# [ASSIGNMENT]
Copy every entry below, exactly and in full.

*** SUPPLIED RECORDS ***

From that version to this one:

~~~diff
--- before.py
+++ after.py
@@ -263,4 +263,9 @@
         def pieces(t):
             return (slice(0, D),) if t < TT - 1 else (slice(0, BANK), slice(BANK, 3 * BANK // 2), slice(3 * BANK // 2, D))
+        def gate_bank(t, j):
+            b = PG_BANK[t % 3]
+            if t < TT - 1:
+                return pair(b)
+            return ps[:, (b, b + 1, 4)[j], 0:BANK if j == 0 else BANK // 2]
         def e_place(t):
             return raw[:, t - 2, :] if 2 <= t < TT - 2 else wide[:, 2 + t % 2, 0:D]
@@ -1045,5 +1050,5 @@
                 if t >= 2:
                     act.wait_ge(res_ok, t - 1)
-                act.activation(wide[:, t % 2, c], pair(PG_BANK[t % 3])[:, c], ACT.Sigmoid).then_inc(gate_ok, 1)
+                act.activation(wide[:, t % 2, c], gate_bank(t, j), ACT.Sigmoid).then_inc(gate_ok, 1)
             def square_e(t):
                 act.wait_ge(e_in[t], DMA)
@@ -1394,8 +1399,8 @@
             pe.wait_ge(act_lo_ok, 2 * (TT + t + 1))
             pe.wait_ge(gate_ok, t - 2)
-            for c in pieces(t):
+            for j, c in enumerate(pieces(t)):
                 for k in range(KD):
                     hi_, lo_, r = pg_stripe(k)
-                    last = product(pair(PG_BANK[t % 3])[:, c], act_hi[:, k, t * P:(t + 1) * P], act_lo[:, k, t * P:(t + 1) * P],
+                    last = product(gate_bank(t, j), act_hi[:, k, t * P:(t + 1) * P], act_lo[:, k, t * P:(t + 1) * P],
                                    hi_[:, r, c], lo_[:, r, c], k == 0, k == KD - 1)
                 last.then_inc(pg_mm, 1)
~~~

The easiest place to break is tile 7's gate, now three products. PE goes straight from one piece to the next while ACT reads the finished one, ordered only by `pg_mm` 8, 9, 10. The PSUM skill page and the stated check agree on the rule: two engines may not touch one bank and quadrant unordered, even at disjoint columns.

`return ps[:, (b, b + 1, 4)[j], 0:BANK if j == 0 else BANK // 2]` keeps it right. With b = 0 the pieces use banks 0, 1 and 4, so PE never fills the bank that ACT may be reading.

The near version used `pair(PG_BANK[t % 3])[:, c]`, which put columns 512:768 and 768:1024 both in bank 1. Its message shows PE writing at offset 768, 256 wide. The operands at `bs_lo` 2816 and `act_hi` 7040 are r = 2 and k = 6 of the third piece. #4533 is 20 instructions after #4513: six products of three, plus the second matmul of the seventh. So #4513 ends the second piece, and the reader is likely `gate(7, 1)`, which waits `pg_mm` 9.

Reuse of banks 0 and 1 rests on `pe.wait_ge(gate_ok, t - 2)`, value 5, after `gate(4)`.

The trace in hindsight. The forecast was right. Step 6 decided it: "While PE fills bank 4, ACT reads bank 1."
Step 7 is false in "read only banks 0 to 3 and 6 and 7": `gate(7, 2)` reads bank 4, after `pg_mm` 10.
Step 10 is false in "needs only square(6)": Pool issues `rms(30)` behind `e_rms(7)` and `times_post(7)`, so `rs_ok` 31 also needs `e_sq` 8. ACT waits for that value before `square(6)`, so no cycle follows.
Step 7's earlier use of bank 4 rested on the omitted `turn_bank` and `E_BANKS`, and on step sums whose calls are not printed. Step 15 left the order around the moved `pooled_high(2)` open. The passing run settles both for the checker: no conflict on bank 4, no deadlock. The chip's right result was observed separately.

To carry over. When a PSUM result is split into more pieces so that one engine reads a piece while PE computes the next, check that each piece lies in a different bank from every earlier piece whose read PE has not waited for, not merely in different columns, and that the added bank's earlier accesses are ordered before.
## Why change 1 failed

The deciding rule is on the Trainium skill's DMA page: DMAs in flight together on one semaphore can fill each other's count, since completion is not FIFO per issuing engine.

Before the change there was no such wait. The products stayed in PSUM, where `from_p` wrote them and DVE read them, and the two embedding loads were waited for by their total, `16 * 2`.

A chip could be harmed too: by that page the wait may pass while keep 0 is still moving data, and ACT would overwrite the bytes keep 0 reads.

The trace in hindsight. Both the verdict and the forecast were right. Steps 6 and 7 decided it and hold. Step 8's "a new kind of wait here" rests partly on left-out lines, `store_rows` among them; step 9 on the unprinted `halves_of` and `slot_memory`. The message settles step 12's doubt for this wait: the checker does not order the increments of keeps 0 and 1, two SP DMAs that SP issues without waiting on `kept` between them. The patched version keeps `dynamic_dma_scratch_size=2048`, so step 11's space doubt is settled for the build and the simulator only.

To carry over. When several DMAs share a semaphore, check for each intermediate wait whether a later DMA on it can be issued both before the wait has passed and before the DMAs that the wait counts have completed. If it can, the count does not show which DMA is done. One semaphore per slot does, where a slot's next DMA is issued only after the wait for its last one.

***

# [ANSWER FOR THIS EXERCISE]
From that version to this one:

~~~diff
--- before.py
+++ after.py
@@ -263,4 +263,9 @@
         def pieces(t):
             return (slice(0, D),) if t < TT - 1 else (slice(0, BANK), slice(BANK, 3 * BANK // 2), slice(3 * BANK // 2, D))
+        def gate_bank(t, j):
+            b = PG_BANK[t % 3]
+            if t < TT - 1:
+                return pair(b)
+            return ps[:, (b, b + 1, 4)[j], 0:BANK if j == 0 else BANK // 2]
         def e_place(t):
             return raw[:, t - 2, :] if 2 <= t < TT - 2 else wide[:, 2 + t % 2, 0:D]
@@ -1045,5 +1050,5 @@
                 if t >= 2:
                     act.wait_ge(res_ok, t - 1)
-                act.activation(wide[:, t % 2, c], pair(PG_BANK[t % 3])[:, c], ACT.Sigmoid).then_inc(gate_ok, 1)
+                act.activation(wide[:, t % 2, c], gate_bank(t, j), ACT.Sigmoid).then_inc(gate_ok, 1)
             def square_e(t):
                 act.wait_ge(e_in[t], DMA)
@@ -1394,8 +1399,8 @@
             pe.wait_ge(act_lo_ok, 2 * (TT + t + 1))
             pe.wait_ge(gate_ok, t - 2)
-            for c in pieces(t):
+            for j, c in enumerate(pieces(t)):
                 for k in range(KD):
                     hi_, lo_, r = pg_stripe(k)
-                    last = product(pair(PG_BANK[t % 3])[:, c], act_hi[:, k, t * P:(t + 1) * P], act_lo[:, k, t * P:(t + 1) * P],
+                    last = product(gate_bank(t, j), act_hi[:, k, t * P:(t + 1) * P], act_lo[:, k, t * P:(t + 1) * P],
                                    hi_[:, r, c], lo_[:, r, c], k == 0, k == KD - 1)
                 last.then_inc(pg_mm, 1)
~~~

The easiest place to break is tile 7's gate, now three products. PE goes straight from one piece to the next while ACT reads the finished one, ordered only by `pg_mm` 8, 9, 10. The PSUM skill page and the stated check agree on the rule: two engines may not touch one bank and quadrant unordered, even at disjoint columns.

`return ps[:, (b, b + 1, 4)[j], 0:BANK if j == 0 else BANK // 2]` keeps it right. With b = 0 the pieces use banks 0, 1 and 4, so PE never fills the bank that ACT may be reading.

The near version used `pair(PG_BANK[t % 3])[:, c]`, which put columns 512:768 and 768:1024 both in bank 1. Its message shows PE writing at offset 768, 256 wide. The operands at `bs_lo` 2816 and `act_hi` 7040 are r = 2 and k = 6 of the third piece. #4533 is 20 instructions after #4513: six products of three, plus the second matmul of the seventh. So #4513 ends the second piece, and the reader is likely `gate(7, 1)`, which waits `pg_mm` 9.

Reuse of banks 0 and 1 rests on `pe.wait_ge(gate_ok, t - 2)`, value 5, after `gate(4)`.

The trace in hindsight. The forecast was right. Step 6 decided it: "While PE fills bank 4, ACT reads bank 1."
Step 7 is false in "read only banks 0 to 3 and 6 and 7": `gate(7, 2)` reads bank 4, after `pg_mm` 10.
Step 10 is false in "needs only square(6)": Pool issues `rms(30)` behind `e_rms(7)` and `times_post(7)`, so `rs_ok` 31 also needs `e_sq` 8. ACT waits for that value before `square(6)`, so no cycle follows.
Step 7's earlier use of bank 4 rested on the omitted `turn_bank` and `E_BANKS`, and on step sums whose calls are not printed. Step 15 left the order around the moved `pooled_high(2)` open. The passing run settles both for the checker: no conflict on bank 4, no deadlock. The chip's right result was observed separately.

To carry over. When a PSUM result is split into more pieces so that one engine reads a piece while PE computes the next, check that each piece lies in a different bank from every earlier piece whose read PE has not waited for, not merely in different columns, and that the added bank's earlier accesses are ordered before.
## Why change 1 failed

The deciding rule is on the Trainium skill's DMA page: DMAs in flight together on one semaphore can fill each other's count, since completion is not FIFO per issuing engine.

Before the change there was no such wait. The products stayed in PSUM, where `from_p` wrote them and DVE read them, and the two embedding loads were waited for by their total, `16 * 2`.

A chip could be harmed too: by that page the wait may pass while keep 0 is still moving data, and ACT would overwrite the bytes keep 0 reads.

The trace in hindsight. Both the verdict and the forecast were right. Steps 6 and 7 decided it and hold. Step 8's "a new kind of wait here" rests partly on left-out lines, `store_rows` among them; step 9 on the unprinted `halves_of` and `slot_memory`. The message settles step 12's doubt for this wait: the checker does not order the increments of keeps 0 and 1, two SP DMAs that SP issues without waiting on `kept` between them. The patched version keeps `dynamic_dma_scratch_size=2048`, so step 11's space doubt is settled for the build and the simulator only.

To carry over. When several DMAs share a semaphore, check for each intermediate wait whether a later DMA on it can be issued both before the wait has passed and before the DMAs that the wait counts have completed. If it can, the count does not show which DMA is done. One semaphore per slot does, where a slot's next DMA is issued only after the wait for its last one.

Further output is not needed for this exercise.